§ Exercise instructions
Only lines holding the word "factors" should be copied from the material.

§ Task material

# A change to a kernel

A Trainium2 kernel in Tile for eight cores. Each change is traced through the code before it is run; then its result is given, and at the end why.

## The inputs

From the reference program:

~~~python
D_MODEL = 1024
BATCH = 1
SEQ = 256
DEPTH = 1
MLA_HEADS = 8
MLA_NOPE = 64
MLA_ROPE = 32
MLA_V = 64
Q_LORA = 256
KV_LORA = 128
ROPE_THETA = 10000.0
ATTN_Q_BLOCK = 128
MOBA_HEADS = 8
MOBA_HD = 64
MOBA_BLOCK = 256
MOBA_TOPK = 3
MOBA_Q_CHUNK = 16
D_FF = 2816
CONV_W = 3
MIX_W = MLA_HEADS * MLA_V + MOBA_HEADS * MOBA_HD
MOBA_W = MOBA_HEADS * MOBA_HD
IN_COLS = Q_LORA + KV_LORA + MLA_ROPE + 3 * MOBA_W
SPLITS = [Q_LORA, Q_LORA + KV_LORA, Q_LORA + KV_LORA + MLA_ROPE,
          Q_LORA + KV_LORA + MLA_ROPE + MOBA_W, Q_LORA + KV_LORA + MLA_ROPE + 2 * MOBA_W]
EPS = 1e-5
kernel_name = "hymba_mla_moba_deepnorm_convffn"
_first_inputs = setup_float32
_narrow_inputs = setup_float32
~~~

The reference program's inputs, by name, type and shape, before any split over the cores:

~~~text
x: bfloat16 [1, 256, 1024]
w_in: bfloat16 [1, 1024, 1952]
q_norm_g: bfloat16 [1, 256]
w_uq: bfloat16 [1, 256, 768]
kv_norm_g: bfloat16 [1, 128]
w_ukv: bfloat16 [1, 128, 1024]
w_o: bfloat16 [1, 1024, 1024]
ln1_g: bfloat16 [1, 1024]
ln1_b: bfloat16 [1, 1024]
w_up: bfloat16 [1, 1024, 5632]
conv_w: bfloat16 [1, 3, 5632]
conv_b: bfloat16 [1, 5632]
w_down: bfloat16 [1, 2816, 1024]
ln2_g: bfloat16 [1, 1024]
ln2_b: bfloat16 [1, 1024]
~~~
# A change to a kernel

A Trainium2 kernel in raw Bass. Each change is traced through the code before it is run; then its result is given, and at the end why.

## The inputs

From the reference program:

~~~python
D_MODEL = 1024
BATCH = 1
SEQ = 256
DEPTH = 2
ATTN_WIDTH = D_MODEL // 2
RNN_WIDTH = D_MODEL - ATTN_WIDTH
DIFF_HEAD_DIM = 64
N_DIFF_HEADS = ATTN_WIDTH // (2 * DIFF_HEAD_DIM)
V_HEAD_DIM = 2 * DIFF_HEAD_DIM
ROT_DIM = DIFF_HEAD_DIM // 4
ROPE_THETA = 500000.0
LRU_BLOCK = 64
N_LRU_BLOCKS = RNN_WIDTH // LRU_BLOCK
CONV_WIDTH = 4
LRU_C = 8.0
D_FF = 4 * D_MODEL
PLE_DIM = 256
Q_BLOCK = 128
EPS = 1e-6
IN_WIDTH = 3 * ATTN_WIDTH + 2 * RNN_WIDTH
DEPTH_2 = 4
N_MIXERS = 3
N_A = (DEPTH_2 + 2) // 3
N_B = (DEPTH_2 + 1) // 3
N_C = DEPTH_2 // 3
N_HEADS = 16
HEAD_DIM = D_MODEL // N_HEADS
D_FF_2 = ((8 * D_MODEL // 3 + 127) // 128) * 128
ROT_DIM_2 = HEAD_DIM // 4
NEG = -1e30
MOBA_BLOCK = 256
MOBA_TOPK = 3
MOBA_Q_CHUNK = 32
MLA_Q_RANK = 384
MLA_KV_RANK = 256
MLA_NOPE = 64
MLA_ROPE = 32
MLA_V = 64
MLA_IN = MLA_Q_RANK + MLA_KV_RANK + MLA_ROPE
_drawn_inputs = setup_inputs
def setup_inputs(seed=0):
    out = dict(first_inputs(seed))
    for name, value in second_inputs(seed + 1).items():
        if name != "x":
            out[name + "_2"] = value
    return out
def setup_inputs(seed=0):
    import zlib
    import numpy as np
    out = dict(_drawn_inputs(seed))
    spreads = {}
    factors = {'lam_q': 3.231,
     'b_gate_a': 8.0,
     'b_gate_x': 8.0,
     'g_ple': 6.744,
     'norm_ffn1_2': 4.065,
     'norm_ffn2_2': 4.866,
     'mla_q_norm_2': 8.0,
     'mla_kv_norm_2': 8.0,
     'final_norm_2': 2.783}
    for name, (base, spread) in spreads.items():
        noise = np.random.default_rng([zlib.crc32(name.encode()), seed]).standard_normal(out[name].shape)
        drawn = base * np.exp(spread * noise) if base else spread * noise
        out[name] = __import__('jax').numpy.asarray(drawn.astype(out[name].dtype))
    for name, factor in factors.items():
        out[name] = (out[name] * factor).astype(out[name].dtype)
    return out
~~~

§ Problem solution
    factors = {'lam_q': 3.231,
    for name, factor in factors.items():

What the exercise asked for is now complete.